Beginning at the line containing "The earlier try", output every line to the end of the data below exactly as it appears.

○ ○ ○ ○ ○ ○ ○

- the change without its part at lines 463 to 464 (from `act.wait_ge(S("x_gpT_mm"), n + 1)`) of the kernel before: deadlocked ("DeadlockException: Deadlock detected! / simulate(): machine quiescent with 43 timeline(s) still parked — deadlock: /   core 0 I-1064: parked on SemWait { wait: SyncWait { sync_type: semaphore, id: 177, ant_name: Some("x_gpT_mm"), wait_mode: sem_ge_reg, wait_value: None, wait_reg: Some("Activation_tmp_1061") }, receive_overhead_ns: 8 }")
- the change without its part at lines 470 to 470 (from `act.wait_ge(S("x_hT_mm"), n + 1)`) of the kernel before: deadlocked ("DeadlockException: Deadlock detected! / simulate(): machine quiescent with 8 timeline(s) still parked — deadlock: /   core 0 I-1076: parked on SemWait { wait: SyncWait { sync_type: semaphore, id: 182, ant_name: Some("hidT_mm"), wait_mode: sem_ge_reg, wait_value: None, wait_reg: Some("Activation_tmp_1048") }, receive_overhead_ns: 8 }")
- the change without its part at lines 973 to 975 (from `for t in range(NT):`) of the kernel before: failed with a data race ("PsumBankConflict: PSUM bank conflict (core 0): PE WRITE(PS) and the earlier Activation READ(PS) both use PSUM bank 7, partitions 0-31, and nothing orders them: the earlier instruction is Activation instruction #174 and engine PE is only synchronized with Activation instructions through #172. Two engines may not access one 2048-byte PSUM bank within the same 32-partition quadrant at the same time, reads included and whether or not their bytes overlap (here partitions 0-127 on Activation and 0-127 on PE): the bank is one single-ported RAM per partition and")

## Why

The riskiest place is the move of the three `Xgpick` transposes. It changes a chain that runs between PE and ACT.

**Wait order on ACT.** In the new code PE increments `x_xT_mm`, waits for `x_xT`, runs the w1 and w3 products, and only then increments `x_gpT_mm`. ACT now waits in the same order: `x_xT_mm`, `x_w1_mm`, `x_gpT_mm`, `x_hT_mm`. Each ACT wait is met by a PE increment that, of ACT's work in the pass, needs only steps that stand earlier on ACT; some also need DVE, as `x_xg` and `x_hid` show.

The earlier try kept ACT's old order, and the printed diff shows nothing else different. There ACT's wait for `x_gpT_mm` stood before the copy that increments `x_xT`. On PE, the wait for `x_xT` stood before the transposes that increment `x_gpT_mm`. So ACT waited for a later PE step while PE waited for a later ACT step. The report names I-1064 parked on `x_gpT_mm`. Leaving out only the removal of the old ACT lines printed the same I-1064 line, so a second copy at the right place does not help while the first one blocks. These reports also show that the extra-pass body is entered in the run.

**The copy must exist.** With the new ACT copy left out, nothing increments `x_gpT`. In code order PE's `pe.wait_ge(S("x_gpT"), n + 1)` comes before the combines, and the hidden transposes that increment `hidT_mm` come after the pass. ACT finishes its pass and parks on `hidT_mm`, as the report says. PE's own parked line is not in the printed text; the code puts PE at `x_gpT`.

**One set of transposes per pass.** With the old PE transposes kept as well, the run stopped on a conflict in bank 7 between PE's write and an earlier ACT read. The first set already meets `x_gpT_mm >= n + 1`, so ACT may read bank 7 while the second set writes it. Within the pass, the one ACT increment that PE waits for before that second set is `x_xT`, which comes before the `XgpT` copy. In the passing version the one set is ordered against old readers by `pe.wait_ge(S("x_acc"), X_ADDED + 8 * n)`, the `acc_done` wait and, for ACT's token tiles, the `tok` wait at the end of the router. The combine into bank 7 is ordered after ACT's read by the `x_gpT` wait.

○ ○ ○ ○ ○ ○ ○

» **Answer for this exercise**
The earlier try kept ACT's old order, and the printed diff shows nothing else different. There ACT's wait for `x_gpT_mm` stood before the copy that increments `x_xT`. On PE, the wait for `x_xT` stood before the transposes that increment `x_gpT_mm`. So ACT waited for a later PE step while PE waited for a later ACT step. The report names I-1064 parked on `x_gpT_mm`. Leaving out only the removal of the old ACT lines printed the same I-1064 line, so a second copy at the right place does not help while the first one blocks. These reports also show that the extra-pass body is entered in the run.

**The copy must exist.** With the new ACT copy left out, nothing increments `x_gpT`. In code order PE's `pe.wait_ge(S("x_gpT"), n + 1)` comes before the combines, and the hidden transposes that increment `hidT_mm` come after the pass. ACT finishes its pass and parks on `hidT_mm`, as the report says. PE's own parked line is not in the printed text; the code puts PE at `x_gpT`.

**One set of transposes per pass.** With the old PE transposes kept as well, the run stopped on a conflict in bank 7 between PE's write and an earlier ACT read. The first set already meets `x_gpT_mm >= n + 1`, so ACT may read bank 7 while the second set writes it. Within the pass, the one ACT increment that PE waits for before that second set is `x_xT`, which comes before the `XgpT` copy. In the passing version the one set is ordered against old readers by `pe.wait_ge(S("x_acc"), X_ADDED + 8 * n)`, the `acc_done` wait and, for ACT's token tiles, the `tok` wait at the end of the router. The combine into bank 7 is ordered after ACT's read by the `x_gpT` wait.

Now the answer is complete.